> [Activity]:
In the entries below, find each line with the word "dict" and pull it out.

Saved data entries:
+--

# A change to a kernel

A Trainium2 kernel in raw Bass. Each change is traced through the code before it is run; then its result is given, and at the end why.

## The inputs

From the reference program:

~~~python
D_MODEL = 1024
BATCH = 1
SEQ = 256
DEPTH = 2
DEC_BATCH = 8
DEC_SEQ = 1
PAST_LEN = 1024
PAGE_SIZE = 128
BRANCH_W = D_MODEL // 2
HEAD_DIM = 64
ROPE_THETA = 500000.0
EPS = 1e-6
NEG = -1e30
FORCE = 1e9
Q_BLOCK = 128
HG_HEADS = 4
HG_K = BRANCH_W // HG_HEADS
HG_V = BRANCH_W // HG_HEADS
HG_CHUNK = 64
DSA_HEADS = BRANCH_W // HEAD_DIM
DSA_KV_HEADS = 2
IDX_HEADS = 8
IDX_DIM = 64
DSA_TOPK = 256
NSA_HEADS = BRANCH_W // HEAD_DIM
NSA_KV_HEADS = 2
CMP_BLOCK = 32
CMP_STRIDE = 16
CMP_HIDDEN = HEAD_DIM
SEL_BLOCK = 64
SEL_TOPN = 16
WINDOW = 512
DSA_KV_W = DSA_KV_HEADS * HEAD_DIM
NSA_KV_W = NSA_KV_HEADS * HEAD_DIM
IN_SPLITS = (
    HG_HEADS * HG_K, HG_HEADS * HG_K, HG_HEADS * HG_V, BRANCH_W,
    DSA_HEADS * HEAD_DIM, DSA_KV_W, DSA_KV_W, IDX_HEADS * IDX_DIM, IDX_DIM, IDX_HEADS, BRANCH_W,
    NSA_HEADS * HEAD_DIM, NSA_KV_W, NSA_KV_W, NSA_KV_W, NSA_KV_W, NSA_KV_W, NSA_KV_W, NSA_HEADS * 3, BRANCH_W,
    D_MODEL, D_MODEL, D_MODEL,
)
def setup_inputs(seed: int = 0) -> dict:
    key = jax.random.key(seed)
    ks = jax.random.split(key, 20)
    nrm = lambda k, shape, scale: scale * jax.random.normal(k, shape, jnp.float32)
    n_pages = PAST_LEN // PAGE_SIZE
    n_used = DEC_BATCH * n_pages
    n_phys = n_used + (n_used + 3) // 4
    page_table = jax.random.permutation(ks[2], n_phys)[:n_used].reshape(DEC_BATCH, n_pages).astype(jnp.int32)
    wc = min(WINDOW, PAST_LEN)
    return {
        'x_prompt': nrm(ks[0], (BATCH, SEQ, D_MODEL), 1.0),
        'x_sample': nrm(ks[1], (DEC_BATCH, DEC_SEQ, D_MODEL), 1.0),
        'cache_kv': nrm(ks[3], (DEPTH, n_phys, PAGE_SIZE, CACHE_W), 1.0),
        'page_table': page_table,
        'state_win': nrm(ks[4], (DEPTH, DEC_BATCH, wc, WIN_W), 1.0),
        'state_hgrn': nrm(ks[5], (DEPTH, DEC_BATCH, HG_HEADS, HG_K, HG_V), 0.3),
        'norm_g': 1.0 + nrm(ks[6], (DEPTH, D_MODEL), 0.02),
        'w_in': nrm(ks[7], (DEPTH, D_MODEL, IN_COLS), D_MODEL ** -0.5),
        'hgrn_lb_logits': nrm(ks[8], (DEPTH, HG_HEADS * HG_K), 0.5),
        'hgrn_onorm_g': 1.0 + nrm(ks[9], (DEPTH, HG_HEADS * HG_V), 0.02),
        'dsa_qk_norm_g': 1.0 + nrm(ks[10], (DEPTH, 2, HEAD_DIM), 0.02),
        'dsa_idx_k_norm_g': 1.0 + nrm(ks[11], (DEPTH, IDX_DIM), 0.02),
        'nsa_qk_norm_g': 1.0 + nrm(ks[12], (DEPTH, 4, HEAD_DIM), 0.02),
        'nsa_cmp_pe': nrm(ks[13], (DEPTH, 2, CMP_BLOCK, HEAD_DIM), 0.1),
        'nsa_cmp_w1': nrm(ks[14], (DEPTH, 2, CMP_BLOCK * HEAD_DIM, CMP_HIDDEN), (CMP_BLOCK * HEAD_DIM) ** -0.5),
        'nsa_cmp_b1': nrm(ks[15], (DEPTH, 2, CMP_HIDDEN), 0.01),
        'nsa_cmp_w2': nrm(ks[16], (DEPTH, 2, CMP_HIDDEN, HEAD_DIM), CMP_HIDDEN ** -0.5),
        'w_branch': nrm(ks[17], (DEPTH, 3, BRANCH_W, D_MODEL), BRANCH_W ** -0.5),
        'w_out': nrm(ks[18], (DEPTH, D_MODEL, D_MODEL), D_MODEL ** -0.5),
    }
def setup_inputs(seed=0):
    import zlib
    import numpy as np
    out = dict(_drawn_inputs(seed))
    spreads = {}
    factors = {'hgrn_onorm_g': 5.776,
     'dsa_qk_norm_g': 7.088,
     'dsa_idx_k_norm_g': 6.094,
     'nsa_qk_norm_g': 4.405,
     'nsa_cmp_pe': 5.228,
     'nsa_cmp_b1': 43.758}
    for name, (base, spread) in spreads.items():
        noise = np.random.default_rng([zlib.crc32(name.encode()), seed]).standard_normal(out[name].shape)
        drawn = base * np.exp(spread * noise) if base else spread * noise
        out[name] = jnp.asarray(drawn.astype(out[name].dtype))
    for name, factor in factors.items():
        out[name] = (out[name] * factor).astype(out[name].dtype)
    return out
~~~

+--

> [Task solution]:
def setup_inputs(seed: int = 0) -> dict:
    out = dict(_drawn_inputs(seed))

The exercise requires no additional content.